(Dataset items)
┌──

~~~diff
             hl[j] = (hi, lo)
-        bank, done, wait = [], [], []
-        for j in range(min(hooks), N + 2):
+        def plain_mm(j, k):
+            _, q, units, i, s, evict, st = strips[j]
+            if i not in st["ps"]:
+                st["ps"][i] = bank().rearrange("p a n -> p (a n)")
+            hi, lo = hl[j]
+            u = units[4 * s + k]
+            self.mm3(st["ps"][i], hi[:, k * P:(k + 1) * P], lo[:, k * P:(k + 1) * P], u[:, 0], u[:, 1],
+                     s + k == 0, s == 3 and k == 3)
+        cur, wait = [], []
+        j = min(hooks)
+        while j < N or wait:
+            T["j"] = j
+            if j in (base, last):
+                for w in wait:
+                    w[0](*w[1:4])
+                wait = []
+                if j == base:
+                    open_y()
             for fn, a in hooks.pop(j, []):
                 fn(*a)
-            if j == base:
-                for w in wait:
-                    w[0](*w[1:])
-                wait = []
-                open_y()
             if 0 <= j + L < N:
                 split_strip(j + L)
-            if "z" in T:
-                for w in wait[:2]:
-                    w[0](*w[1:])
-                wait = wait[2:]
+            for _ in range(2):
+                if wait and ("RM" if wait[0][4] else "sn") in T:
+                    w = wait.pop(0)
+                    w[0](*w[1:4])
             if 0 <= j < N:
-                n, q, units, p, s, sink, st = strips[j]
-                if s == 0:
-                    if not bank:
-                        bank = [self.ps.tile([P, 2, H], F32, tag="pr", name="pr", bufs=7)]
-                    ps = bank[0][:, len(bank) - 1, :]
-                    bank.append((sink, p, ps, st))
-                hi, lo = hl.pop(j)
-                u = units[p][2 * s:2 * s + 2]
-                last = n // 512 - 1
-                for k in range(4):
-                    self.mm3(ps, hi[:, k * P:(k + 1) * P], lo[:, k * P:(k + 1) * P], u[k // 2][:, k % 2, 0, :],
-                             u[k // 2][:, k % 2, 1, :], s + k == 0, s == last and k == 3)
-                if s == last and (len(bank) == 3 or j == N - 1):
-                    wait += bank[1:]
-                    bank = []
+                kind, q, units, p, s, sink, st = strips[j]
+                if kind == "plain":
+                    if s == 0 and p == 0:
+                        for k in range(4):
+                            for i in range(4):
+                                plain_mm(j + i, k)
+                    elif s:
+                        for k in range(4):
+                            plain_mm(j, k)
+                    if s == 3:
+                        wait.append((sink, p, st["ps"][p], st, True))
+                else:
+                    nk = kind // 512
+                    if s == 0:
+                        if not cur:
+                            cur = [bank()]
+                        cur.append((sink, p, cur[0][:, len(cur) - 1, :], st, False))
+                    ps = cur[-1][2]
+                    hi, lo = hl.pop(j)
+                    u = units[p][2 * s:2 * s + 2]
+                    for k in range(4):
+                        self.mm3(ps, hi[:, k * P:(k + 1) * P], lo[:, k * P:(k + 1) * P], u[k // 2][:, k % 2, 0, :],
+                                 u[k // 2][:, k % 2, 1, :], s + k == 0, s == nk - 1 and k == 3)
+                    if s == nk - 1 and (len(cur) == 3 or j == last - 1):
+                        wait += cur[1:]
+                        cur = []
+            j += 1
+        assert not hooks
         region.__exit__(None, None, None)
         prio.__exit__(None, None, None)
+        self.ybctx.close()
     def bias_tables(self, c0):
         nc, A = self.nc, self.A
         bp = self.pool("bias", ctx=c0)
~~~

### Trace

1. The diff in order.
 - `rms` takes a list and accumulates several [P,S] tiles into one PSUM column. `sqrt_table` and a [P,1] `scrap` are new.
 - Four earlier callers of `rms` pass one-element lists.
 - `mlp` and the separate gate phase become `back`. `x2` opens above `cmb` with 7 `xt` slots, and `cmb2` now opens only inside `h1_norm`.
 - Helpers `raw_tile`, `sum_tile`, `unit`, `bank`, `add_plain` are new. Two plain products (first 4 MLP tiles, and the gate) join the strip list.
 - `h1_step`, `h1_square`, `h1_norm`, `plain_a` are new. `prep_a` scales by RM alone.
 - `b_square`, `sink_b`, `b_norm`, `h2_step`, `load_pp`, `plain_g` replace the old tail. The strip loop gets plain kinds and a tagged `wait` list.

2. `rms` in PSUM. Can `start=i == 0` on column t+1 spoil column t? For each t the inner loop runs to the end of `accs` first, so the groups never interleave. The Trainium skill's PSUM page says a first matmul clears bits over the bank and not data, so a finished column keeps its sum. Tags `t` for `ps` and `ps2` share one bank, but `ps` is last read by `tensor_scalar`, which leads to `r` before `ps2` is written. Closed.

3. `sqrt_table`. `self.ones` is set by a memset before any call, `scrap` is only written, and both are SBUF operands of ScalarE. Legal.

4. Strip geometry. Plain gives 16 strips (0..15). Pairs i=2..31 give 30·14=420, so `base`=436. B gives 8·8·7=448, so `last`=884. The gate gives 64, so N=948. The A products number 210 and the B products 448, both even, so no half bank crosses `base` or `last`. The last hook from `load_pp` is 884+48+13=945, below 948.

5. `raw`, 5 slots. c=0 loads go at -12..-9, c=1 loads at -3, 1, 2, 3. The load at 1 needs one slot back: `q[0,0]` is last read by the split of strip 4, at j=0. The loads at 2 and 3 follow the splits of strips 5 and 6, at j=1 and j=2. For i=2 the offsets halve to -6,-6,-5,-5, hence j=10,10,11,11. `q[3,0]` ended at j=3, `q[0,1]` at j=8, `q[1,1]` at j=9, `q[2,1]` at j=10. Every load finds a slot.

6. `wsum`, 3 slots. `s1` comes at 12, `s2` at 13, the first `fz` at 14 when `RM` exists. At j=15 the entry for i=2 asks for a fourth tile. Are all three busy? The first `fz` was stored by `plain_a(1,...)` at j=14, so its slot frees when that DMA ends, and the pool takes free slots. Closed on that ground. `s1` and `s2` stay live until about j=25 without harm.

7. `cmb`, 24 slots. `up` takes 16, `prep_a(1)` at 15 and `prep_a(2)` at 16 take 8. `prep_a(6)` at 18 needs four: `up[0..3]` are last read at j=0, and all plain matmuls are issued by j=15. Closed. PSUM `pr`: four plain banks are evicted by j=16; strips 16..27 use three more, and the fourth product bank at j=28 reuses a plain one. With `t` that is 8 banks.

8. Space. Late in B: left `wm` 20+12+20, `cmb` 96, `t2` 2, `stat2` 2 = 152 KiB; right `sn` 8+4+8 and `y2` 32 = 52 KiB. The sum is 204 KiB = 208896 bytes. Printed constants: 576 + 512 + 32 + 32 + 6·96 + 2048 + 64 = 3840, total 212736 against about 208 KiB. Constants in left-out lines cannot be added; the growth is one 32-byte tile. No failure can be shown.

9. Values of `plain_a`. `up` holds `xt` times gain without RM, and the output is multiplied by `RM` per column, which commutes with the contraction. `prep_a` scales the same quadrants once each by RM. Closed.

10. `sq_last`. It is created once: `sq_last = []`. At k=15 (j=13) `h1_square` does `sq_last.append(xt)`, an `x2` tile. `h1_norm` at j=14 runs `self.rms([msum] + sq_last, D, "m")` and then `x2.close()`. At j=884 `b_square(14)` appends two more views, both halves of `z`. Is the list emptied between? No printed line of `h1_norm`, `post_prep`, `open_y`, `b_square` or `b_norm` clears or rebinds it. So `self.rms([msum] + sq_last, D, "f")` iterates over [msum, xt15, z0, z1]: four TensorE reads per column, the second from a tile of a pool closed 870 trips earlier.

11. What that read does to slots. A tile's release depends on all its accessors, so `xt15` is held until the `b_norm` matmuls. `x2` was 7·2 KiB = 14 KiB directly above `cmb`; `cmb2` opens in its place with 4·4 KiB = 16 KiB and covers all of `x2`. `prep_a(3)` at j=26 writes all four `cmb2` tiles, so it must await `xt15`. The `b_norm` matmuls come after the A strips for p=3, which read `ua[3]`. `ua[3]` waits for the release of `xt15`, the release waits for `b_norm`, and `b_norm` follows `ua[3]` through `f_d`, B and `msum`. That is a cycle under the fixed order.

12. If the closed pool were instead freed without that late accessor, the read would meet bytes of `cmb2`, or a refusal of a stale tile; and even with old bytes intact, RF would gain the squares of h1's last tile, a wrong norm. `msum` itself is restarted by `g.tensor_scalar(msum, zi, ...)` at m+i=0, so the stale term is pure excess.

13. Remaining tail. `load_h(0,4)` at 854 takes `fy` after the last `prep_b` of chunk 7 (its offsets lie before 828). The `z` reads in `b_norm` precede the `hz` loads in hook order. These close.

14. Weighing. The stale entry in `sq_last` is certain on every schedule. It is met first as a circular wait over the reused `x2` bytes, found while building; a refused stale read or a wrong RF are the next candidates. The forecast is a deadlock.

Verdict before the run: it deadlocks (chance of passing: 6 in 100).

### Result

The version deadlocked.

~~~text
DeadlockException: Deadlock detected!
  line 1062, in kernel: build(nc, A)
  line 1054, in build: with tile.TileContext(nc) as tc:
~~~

└──
┌──

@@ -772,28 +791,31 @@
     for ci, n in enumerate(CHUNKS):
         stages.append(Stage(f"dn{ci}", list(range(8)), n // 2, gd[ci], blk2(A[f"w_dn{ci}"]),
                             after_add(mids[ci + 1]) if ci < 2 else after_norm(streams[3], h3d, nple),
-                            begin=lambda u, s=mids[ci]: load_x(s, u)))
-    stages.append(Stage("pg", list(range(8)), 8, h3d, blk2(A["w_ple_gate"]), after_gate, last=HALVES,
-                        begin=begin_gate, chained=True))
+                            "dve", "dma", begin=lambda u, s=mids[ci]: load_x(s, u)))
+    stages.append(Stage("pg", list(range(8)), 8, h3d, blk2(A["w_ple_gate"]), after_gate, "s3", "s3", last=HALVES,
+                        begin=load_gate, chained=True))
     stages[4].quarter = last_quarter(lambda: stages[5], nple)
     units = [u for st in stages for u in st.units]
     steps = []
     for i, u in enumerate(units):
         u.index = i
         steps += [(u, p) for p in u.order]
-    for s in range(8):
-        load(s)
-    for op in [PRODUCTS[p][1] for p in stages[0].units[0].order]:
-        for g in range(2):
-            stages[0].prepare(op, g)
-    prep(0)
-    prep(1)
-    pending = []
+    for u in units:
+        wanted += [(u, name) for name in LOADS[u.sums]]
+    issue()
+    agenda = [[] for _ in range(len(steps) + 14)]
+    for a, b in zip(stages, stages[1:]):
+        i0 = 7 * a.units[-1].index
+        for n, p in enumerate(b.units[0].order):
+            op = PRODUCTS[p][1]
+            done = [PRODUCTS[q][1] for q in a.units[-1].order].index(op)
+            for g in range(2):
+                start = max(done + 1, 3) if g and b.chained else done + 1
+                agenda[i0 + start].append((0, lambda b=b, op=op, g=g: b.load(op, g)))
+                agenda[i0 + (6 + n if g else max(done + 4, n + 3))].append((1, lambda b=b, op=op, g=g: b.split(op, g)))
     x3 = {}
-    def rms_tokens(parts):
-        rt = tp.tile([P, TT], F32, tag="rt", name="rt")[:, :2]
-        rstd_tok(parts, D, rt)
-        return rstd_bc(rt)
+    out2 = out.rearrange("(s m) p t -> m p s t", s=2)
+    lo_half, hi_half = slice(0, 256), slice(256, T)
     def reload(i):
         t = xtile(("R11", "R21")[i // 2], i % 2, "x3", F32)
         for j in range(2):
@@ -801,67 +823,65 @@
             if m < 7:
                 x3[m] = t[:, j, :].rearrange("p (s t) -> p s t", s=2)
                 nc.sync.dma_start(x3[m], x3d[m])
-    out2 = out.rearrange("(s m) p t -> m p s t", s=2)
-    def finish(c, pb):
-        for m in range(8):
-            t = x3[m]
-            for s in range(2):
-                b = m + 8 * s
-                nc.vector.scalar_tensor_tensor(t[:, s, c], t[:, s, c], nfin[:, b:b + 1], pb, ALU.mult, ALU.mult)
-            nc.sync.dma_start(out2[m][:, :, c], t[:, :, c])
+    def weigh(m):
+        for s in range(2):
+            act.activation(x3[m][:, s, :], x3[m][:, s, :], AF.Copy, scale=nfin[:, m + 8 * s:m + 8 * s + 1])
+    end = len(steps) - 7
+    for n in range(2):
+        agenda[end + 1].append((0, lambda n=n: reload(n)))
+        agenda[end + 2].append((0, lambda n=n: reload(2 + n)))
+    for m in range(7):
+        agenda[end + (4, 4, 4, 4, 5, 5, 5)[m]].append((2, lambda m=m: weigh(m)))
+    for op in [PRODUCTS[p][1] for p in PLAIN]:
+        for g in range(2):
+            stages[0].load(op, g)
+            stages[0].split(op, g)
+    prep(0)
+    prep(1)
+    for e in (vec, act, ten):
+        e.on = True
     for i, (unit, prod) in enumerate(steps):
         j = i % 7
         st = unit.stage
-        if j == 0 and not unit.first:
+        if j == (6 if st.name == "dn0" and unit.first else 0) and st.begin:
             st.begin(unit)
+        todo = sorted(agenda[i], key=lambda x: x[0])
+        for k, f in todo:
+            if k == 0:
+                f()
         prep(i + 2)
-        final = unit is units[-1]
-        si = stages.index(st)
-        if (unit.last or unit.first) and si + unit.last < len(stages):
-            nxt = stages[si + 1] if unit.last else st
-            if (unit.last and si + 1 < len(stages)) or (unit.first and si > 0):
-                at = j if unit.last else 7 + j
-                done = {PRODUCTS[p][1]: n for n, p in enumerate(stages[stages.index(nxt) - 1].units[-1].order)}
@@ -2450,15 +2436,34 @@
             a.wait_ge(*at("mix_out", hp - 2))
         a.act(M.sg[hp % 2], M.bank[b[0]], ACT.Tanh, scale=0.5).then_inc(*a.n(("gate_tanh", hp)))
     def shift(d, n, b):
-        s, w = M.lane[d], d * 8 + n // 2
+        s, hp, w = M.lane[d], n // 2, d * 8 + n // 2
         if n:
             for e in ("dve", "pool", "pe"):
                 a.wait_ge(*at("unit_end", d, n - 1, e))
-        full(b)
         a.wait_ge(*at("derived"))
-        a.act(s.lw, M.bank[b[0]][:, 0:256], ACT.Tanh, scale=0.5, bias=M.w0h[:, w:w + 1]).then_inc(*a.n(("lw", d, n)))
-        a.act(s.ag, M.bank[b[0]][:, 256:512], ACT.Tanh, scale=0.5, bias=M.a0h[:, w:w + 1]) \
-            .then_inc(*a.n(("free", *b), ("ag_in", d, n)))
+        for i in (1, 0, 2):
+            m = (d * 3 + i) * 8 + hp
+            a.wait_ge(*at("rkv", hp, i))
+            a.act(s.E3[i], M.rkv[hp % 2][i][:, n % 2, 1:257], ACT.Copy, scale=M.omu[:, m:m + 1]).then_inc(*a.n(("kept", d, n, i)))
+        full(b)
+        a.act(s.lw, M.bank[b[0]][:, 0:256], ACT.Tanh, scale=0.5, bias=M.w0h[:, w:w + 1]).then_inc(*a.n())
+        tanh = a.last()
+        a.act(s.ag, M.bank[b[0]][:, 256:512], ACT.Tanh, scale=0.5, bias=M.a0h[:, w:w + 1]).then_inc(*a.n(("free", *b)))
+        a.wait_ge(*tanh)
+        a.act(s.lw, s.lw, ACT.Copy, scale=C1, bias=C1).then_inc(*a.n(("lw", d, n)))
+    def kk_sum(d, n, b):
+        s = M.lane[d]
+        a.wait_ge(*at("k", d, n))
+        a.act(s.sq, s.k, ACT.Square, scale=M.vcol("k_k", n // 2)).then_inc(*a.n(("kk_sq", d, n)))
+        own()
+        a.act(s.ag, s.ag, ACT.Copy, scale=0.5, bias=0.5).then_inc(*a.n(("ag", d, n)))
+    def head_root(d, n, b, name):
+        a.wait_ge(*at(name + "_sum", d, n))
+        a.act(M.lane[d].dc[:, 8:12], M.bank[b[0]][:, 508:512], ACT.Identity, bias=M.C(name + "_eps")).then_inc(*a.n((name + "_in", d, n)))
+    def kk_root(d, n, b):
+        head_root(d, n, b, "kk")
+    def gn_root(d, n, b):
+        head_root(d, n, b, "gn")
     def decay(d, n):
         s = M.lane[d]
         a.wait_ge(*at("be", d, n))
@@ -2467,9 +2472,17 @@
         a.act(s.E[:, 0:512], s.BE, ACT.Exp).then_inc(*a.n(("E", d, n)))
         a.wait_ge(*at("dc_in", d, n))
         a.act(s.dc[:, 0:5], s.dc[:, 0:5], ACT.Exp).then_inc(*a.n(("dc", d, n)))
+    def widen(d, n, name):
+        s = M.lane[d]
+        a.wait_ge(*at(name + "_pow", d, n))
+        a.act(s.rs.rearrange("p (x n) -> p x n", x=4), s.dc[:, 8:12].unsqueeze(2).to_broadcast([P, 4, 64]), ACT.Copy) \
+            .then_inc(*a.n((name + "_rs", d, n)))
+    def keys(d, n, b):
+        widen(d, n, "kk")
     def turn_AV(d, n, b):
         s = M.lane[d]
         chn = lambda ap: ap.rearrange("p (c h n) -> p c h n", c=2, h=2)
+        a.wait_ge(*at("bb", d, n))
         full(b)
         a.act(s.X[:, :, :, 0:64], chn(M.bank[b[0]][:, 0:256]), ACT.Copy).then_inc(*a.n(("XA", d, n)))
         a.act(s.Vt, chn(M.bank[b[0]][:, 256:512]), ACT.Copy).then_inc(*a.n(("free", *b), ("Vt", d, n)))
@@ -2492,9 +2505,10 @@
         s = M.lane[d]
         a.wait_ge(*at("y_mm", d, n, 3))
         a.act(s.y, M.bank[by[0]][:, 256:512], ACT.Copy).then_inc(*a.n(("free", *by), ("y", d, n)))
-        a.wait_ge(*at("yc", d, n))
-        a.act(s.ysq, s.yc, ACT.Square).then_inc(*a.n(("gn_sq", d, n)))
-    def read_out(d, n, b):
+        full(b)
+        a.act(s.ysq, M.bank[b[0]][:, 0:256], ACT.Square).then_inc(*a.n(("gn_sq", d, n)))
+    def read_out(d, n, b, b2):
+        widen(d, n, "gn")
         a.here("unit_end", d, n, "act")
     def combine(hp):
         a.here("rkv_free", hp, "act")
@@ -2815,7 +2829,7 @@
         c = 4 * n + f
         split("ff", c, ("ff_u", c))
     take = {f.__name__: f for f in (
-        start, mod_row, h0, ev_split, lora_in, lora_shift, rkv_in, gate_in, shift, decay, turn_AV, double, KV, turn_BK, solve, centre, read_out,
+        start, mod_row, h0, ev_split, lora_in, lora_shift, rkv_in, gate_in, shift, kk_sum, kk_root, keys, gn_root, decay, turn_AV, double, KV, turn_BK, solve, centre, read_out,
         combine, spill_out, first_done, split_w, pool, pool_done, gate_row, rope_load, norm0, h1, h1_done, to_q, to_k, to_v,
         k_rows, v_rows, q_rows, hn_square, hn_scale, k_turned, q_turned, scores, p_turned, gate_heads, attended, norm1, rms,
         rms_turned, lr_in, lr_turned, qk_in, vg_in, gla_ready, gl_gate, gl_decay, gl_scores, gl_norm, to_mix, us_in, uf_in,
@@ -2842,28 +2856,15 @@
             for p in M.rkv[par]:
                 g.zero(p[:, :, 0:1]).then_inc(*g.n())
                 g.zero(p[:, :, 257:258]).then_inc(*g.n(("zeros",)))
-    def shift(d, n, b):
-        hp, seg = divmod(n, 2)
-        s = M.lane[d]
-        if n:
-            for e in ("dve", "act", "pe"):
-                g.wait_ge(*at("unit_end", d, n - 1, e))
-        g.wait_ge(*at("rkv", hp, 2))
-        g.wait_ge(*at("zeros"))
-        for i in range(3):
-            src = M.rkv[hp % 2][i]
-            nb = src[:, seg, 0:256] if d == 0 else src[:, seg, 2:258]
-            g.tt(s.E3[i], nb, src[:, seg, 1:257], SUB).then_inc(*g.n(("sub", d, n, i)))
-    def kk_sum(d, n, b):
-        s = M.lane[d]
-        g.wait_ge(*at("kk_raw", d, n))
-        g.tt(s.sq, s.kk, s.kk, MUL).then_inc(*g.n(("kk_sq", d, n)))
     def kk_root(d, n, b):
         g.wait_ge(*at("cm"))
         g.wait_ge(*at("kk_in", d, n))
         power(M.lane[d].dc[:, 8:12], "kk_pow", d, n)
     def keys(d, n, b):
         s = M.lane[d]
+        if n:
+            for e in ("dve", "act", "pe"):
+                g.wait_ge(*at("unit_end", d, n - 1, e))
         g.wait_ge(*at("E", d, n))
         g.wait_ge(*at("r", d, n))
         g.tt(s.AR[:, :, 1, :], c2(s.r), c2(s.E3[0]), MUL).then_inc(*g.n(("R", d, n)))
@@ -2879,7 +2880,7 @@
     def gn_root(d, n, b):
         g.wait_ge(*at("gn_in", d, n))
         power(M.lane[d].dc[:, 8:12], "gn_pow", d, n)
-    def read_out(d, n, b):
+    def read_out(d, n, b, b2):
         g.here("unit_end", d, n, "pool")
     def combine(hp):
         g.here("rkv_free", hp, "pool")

└──

Check each line of the records above for the string "only", and report every line that has it.

 - `mlp` and the separate gate phase become `back`. `x2` opens above `cmb` with 7 `xt` slots, and `cmb2` now opens only inside `h1_norm`.
3. `sqrt_table`. `self.ones` is set by a memset before any call, `scrap` is only written, and both are SBUF operands of ScalarE. Legal.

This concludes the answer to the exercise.